**Task brief**: Search the data for the string "trip" and extract every line where it appears.
Segment Open
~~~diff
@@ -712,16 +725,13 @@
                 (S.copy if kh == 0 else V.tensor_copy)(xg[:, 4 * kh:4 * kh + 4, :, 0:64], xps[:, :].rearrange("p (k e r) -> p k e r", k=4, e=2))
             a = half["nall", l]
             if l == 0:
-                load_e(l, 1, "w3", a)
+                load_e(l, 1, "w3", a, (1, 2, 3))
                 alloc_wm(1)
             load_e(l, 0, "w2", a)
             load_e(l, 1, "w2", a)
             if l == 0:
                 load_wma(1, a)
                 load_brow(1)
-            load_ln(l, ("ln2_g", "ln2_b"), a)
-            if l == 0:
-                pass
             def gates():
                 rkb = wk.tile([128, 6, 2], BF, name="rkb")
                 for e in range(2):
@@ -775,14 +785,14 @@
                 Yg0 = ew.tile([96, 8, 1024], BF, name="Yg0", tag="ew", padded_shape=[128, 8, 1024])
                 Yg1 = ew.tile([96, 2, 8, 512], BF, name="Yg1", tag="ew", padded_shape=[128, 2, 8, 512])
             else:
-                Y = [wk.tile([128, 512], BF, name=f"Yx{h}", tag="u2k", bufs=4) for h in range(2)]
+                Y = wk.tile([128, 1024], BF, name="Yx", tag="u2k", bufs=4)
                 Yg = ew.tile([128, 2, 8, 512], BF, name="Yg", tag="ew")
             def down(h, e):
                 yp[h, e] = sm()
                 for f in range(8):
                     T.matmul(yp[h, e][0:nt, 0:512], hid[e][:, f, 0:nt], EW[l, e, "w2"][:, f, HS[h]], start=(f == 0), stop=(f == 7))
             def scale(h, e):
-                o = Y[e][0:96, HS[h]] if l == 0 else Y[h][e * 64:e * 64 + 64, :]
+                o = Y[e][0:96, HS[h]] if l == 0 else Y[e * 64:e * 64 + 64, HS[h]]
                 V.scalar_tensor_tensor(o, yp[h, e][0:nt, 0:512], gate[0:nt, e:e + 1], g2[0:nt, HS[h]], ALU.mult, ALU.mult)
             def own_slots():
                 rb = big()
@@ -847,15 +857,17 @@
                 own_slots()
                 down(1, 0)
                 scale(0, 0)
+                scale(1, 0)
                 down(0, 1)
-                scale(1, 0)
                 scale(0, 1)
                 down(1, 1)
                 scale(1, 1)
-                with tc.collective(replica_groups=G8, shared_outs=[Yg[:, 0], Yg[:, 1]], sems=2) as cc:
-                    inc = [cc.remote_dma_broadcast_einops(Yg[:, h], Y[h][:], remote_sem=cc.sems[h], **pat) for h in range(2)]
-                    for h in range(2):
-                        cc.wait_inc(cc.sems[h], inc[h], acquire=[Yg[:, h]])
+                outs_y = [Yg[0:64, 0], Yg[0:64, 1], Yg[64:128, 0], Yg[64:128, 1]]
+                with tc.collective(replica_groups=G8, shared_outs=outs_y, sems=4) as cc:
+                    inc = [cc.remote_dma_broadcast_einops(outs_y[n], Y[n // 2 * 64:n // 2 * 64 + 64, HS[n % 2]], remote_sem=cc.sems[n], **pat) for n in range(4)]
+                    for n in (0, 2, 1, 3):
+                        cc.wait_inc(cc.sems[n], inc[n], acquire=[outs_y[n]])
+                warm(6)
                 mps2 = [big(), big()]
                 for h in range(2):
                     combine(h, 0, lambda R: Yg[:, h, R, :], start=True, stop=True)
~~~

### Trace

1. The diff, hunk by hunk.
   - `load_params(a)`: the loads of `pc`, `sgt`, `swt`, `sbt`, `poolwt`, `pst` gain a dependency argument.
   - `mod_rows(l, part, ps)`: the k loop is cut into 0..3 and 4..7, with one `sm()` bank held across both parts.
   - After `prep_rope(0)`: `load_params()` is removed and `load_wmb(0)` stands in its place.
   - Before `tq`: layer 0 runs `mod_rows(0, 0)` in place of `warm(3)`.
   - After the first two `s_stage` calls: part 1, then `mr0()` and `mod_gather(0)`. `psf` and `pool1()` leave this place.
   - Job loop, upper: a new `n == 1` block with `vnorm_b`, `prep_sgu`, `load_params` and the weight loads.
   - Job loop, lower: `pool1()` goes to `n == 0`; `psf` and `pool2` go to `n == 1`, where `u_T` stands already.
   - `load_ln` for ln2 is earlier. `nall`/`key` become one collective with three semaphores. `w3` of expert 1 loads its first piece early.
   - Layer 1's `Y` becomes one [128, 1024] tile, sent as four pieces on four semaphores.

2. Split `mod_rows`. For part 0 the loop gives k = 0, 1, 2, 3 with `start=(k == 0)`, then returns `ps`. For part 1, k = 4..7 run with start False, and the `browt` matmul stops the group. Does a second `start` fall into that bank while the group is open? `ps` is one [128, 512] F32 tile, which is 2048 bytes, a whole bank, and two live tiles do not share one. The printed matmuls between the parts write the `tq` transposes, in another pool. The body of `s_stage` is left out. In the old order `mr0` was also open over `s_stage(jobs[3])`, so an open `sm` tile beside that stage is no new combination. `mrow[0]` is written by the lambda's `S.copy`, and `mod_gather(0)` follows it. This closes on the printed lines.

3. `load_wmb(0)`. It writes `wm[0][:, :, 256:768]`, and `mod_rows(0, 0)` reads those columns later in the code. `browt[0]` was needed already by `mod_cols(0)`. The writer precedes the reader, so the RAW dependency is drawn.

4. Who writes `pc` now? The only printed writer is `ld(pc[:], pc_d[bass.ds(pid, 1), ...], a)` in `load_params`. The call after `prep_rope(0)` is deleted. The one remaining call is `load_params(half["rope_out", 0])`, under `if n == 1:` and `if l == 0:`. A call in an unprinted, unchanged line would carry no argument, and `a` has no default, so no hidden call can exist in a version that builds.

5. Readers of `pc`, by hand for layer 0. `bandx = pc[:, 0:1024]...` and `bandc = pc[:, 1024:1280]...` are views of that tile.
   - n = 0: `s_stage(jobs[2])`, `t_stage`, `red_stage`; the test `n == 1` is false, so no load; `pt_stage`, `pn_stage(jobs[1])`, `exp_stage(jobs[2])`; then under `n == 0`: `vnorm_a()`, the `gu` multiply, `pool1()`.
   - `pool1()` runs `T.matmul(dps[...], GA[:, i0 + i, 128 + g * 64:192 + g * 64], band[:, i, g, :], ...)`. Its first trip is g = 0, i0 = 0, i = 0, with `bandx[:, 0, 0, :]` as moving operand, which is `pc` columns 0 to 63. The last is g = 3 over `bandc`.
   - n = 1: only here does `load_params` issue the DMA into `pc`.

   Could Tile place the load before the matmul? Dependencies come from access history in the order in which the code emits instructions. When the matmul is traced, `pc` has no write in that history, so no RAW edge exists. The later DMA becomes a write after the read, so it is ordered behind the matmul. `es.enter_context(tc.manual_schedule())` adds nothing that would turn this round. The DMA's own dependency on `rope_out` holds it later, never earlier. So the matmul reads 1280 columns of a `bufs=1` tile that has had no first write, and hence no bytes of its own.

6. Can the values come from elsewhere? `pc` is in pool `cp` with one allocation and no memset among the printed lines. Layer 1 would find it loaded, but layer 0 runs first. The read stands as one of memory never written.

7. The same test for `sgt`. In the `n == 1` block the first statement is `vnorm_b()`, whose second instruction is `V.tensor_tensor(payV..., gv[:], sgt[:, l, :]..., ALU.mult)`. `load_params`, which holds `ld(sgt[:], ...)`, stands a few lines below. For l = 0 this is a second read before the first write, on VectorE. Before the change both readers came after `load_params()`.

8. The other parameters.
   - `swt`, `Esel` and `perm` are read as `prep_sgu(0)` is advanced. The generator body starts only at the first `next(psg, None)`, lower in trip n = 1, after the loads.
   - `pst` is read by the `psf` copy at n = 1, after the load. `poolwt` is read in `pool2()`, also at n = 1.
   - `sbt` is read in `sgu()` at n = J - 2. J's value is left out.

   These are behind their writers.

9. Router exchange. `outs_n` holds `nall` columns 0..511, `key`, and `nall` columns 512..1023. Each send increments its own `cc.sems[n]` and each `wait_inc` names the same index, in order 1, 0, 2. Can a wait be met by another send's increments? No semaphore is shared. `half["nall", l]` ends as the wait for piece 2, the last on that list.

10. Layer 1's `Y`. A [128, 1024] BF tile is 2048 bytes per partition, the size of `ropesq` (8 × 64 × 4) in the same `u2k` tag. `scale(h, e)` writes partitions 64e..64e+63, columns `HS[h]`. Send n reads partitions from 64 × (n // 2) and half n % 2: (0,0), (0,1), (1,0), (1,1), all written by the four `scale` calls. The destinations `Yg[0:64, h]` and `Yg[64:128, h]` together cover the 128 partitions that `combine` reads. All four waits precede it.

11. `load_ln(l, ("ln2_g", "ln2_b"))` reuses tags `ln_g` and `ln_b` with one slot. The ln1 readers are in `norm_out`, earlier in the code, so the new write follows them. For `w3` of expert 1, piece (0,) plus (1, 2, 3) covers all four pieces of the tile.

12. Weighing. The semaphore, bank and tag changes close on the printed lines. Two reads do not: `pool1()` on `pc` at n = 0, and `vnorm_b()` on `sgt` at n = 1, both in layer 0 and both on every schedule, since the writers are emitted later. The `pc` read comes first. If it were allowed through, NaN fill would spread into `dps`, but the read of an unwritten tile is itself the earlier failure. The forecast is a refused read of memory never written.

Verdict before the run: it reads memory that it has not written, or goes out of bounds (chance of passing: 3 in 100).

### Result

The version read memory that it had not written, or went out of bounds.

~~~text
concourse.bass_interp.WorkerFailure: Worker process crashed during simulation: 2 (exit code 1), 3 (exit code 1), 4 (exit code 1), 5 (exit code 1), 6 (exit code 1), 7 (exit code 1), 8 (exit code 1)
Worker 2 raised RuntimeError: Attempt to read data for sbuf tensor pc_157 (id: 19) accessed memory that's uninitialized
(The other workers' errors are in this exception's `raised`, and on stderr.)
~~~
Segment Closed
**Your solution**:
   - `pool1()` runs `T.matmul(dps[...], GA[:, i0 + i, 128 + g * 64:192 + g * 64], band[:, i, g, :], ...)`. Its first trip is g = 0, i0 = 0, i = 0, with `bandx[:, 0, 0, :]` as moving operand, which is `pc` columns 0 to 63. The last is g = 3 over `bandc`.
   - `swt`, `Esel` and `perm` are read as `prep_sgu(0)` is advanced. The generator body starts only at the first `next(psg, None)`, lower in trip n = 1, after the loads.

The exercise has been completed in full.